Segment Start: Task inputs
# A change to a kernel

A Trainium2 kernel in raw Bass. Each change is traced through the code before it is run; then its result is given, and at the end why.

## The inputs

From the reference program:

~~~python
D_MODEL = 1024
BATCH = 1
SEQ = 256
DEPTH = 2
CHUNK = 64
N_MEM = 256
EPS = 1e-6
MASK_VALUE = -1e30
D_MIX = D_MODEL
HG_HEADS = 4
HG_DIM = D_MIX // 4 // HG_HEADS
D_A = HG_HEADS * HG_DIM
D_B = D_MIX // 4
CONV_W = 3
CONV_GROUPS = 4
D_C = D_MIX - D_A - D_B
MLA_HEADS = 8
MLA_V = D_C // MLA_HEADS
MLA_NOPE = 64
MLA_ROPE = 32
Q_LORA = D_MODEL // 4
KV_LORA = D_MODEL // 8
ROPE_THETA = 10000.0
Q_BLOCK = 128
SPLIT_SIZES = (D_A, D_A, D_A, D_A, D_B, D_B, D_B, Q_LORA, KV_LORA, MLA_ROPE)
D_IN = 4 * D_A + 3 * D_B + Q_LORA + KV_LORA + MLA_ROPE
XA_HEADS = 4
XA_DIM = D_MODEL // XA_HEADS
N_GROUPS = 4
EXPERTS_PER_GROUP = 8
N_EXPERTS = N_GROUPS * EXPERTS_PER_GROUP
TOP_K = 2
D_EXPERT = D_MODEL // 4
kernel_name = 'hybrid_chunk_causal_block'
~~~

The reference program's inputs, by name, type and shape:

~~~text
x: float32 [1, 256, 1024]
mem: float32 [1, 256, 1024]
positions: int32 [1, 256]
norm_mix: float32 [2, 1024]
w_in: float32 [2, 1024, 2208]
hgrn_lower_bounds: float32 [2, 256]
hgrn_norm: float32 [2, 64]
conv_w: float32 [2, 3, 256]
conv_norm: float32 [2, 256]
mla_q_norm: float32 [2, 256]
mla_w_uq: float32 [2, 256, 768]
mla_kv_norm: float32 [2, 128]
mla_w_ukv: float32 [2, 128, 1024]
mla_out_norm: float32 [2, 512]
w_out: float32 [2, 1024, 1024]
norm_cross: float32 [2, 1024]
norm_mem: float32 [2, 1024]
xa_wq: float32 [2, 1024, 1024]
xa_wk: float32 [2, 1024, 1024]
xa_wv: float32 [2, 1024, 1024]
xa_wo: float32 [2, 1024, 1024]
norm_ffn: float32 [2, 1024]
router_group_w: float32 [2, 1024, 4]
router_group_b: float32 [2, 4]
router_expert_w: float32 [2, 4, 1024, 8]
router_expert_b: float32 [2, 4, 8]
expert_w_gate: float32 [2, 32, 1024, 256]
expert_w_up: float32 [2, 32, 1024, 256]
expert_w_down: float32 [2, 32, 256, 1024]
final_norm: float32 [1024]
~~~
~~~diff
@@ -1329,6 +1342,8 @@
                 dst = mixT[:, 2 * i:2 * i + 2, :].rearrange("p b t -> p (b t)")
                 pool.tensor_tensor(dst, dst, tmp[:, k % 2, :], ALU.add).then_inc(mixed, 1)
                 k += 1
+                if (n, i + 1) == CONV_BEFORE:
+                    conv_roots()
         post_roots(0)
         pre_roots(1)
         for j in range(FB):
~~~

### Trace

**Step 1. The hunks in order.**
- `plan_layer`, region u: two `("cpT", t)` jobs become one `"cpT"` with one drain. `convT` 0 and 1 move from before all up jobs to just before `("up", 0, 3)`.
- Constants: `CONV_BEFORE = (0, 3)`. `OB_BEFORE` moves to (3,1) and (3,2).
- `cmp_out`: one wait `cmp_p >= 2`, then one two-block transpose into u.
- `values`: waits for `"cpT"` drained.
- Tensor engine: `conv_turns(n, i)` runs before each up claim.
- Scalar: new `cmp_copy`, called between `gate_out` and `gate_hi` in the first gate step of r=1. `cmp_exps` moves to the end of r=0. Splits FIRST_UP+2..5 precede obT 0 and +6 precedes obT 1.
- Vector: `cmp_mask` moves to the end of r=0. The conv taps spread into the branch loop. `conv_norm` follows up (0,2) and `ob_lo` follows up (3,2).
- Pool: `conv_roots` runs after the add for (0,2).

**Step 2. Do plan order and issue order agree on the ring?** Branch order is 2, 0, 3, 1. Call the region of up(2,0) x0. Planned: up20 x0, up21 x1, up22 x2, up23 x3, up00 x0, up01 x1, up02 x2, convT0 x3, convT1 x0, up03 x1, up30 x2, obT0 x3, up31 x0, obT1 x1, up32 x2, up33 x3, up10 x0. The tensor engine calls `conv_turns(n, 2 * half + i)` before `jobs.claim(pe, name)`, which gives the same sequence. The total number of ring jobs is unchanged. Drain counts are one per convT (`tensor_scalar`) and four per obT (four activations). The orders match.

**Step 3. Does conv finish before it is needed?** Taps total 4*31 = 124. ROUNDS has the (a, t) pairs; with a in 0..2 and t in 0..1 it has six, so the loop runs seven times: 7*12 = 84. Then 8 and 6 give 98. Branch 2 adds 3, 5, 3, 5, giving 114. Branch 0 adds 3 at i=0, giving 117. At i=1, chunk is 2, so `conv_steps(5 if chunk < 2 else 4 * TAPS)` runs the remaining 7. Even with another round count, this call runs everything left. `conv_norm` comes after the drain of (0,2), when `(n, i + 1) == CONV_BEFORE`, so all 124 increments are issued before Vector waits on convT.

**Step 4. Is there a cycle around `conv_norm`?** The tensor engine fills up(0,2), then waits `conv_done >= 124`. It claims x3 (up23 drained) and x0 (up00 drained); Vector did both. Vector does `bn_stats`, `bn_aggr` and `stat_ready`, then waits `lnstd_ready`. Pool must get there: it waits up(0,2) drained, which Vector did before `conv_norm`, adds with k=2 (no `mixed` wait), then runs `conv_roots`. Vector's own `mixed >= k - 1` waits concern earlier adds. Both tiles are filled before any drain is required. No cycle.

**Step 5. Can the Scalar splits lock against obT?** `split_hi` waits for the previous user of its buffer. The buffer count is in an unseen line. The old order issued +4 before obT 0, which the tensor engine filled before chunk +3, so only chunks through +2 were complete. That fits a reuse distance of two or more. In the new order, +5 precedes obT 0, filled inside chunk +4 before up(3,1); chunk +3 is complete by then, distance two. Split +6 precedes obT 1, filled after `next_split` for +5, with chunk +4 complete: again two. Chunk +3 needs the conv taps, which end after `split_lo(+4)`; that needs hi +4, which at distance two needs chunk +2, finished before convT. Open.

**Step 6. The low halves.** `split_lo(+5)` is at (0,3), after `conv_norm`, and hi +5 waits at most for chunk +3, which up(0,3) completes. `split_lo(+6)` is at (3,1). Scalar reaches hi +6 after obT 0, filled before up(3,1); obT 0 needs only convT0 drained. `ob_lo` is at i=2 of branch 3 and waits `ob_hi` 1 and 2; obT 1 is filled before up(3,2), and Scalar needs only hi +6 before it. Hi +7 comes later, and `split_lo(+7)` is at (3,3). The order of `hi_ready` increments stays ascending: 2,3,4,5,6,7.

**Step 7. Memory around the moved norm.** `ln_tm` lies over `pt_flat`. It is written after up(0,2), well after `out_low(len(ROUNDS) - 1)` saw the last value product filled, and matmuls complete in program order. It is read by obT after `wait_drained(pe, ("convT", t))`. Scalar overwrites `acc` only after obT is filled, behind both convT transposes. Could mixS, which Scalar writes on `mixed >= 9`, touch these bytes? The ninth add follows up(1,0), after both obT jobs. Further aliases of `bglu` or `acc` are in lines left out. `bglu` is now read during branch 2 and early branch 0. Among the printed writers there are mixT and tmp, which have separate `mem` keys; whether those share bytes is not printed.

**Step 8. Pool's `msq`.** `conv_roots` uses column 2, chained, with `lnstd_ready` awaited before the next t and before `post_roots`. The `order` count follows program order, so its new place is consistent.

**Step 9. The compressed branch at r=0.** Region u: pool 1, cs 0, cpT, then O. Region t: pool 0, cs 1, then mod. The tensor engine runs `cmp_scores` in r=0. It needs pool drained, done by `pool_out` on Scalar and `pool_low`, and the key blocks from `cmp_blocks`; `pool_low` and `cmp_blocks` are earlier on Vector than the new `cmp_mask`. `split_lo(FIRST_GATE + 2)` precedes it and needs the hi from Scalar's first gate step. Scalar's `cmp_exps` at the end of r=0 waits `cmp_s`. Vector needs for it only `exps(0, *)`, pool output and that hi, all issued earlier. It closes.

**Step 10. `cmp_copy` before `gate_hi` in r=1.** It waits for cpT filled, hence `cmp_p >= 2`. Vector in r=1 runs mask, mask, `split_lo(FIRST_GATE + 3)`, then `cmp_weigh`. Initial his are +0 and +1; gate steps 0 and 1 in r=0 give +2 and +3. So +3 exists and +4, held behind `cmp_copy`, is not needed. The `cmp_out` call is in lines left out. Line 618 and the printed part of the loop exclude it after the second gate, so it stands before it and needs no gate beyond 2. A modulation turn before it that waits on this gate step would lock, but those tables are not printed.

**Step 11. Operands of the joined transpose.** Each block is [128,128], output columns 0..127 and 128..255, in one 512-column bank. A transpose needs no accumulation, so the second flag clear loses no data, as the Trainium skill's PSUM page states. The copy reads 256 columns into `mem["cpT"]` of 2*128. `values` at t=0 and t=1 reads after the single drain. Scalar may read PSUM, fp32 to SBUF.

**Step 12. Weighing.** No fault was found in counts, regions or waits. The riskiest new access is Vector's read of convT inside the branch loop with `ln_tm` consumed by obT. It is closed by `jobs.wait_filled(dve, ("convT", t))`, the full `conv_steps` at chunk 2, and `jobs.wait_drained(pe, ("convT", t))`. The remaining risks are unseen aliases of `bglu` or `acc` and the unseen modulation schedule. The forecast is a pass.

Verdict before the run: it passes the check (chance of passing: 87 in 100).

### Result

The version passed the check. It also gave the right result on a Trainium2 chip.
Segment End: Task inputs
| Task to carry out |
From the line that contains "Verdict before the" to the last line of the material above, repeat every line exactly, keeping both the first and the last.

| Output of the exercise |
Verdict before the run: it passes the check (chance of passing: 87 in 100).

### Result

The version passed the check. It also gave the right result on a Trainium2 chip.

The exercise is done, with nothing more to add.